TASK DIRECTIONS: From the entries that follow, copy each line containing the word "clock".

-------

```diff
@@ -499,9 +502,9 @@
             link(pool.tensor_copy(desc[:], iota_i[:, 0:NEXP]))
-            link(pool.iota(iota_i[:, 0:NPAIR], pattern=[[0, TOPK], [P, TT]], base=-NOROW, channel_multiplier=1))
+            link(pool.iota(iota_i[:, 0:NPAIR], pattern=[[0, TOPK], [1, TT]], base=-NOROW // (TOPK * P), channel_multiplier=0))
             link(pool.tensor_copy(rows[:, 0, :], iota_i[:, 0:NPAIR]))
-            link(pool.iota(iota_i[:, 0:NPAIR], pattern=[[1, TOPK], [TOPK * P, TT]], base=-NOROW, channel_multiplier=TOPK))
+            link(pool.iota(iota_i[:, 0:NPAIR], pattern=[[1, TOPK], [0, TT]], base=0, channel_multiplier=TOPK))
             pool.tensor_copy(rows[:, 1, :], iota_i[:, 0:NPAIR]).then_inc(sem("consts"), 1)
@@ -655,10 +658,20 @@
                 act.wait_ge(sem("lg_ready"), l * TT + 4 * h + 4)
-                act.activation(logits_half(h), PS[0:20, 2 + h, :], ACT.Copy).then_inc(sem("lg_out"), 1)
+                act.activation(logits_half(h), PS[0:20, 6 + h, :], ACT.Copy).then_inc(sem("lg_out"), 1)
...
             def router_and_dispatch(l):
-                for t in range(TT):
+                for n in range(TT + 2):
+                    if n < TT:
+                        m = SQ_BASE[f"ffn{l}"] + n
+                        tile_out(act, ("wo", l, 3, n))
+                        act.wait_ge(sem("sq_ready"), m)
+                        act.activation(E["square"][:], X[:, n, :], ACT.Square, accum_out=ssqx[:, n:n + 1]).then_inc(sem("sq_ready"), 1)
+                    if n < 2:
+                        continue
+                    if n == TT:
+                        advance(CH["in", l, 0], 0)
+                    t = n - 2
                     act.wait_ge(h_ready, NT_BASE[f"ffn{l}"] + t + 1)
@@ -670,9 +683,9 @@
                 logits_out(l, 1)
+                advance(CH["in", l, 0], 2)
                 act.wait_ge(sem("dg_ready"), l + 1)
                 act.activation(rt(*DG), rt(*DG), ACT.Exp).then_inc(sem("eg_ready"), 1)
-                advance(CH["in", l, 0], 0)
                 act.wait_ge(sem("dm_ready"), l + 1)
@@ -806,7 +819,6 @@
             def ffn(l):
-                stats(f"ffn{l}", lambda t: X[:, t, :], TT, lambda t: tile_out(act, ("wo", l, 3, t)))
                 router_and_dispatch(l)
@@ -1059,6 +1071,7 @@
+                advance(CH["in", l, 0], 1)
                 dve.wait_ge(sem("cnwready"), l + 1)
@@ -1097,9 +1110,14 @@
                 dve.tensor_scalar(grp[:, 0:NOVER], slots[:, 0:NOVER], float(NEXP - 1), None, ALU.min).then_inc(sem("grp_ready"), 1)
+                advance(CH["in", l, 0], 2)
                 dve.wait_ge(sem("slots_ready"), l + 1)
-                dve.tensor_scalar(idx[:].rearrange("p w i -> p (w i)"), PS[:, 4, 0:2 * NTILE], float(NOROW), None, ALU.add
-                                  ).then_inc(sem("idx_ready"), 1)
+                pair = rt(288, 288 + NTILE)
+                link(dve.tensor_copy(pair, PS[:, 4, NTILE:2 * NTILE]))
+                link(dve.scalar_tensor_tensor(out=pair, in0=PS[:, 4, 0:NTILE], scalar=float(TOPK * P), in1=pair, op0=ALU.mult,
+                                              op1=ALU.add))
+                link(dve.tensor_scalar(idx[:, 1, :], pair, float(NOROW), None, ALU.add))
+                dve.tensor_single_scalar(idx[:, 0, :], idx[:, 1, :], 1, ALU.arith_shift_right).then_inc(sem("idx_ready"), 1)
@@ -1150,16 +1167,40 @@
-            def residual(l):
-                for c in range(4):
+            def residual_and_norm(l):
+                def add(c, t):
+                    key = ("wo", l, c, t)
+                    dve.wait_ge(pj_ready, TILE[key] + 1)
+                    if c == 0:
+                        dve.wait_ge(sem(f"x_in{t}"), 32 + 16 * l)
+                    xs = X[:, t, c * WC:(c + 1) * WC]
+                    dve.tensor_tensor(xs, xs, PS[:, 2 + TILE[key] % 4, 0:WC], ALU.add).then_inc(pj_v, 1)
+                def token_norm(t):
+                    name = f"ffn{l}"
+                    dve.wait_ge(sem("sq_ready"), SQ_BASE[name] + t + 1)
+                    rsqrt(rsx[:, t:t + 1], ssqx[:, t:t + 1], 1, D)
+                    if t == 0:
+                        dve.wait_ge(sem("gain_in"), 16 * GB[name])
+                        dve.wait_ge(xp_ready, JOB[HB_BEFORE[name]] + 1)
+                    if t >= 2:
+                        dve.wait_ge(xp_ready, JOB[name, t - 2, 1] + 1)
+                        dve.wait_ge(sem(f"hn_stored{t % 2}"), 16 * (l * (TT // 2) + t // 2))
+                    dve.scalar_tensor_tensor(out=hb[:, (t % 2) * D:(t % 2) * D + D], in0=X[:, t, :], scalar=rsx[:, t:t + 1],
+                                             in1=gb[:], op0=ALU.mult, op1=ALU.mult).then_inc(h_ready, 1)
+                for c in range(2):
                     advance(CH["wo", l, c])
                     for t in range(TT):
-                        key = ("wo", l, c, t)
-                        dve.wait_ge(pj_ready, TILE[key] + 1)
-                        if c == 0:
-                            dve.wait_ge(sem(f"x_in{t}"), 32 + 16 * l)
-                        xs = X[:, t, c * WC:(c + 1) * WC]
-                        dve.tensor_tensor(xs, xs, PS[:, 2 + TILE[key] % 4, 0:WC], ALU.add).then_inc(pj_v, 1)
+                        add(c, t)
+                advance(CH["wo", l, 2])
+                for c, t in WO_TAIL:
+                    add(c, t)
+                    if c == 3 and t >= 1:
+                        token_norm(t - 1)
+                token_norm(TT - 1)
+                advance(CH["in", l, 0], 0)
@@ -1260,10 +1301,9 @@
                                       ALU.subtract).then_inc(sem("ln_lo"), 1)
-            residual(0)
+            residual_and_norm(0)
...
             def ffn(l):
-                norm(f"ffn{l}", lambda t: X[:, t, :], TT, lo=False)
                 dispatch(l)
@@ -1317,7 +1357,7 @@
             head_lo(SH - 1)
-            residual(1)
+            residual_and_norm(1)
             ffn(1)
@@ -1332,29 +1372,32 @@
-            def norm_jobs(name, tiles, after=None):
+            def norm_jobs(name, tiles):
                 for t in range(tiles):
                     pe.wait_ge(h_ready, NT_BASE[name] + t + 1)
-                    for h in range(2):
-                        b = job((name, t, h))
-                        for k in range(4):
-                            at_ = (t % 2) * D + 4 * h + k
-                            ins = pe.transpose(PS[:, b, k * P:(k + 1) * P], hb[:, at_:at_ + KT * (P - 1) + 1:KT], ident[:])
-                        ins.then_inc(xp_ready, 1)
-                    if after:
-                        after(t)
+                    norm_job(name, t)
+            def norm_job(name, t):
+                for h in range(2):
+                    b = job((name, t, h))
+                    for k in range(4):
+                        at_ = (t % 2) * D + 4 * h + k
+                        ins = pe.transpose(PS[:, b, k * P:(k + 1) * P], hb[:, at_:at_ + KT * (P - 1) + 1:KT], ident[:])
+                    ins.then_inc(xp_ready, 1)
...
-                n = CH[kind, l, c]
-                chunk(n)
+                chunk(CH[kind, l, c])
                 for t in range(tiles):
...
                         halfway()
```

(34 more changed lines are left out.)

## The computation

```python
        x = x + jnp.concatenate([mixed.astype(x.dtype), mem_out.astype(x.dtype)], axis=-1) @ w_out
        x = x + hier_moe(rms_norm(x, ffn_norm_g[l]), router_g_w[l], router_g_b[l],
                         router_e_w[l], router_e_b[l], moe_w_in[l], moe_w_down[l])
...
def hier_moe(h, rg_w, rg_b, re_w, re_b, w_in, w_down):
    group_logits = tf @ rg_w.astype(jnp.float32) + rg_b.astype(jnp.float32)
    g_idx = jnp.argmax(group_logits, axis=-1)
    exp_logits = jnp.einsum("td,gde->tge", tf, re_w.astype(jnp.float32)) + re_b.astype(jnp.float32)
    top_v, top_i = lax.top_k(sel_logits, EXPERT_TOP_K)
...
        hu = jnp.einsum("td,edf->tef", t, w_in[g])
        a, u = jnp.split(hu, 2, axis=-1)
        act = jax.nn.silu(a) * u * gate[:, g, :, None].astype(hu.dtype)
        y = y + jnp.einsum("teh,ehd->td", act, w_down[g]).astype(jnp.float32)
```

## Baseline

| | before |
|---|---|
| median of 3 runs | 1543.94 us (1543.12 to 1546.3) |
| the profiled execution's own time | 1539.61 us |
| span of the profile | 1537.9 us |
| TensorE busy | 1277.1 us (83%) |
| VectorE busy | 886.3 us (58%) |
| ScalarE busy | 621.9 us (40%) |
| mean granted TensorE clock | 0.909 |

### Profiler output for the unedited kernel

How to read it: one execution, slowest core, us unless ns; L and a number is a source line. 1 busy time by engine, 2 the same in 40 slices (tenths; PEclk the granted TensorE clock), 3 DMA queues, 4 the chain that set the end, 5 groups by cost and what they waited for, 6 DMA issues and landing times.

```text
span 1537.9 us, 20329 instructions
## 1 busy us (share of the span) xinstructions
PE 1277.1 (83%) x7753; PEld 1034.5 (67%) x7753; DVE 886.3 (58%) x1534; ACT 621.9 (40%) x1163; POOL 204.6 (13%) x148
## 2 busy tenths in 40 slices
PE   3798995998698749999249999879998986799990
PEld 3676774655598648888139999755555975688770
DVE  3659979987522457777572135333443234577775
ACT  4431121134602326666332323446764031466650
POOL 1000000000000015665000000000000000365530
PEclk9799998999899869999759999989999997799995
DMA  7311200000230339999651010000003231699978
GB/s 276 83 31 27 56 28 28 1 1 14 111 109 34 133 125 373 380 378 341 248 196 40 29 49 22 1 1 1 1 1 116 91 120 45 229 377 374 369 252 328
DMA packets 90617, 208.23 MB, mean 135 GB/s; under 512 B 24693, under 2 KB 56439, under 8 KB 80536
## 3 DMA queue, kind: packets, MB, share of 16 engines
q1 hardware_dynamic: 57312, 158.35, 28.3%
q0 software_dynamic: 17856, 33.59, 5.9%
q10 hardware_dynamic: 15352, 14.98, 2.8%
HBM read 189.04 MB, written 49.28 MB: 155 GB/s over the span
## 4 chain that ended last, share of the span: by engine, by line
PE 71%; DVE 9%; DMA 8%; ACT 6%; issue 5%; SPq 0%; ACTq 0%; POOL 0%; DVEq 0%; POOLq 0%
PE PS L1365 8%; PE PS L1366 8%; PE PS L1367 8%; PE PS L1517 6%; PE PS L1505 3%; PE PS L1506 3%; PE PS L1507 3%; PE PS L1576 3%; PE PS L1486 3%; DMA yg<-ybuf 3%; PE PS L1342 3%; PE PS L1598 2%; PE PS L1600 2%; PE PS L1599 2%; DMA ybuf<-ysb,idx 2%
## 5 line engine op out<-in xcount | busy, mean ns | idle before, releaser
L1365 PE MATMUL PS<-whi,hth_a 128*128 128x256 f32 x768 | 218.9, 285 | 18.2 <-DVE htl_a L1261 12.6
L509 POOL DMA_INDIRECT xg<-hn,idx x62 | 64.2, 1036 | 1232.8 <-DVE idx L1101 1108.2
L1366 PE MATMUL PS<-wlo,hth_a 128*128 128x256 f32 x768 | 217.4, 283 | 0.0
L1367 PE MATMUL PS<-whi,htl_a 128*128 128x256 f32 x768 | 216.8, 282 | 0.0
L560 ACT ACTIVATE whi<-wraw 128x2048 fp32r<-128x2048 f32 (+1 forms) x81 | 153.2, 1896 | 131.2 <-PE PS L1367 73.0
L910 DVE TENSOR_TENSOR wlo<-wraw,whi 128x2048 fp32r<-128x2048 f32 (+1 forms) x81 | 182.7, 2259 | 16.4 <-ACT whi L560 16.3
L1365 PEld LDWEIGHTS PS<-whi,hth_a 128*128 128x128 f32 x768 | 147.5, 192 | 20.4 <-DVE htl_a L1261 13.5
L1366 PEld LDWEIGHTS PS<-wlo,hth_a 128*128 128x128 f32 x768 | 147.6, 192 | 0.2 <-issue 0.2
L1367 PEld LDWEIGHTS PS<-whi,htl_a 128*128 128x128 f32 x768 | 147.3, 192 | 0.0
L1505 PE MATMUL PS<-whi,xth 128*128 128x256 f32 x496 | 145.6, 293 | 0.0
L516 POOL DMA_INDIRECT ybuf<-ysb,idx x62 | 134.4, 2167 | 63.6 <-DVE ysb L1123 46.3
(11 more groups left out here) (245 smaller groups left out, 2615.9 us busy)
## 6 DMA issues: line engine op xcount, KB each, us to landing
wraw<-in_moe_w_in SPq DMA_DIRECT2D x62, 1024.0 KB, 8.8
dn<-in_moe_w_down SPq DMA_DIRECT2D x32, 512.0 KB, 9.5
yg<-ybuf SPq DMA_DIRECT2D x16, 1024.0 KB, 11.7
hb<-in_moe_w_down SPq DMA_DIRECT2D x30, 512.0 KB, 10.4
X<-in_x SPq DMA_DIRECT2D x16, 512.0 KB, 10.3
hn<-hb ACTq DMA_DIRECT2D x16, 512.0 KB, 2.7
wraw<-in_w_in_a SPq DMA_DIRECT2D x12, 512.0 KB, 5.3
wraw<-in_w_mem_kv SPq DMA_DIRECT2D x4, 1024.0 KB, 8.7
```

-------

ANSWER TO THE PROBLEM:
| mean granted TensorE clock | 0.909 |
How to read it: one execution, slowest core, us unless ns; L and a number is a source line. 1 busy time by engine, 2 the same in 40 slices (tenths; PEclk the granted TensorE clock), 3 DMA queues, 4 the chain that set the end, 5 groups by cost and what they waited for, 6 DMA issues and landing times.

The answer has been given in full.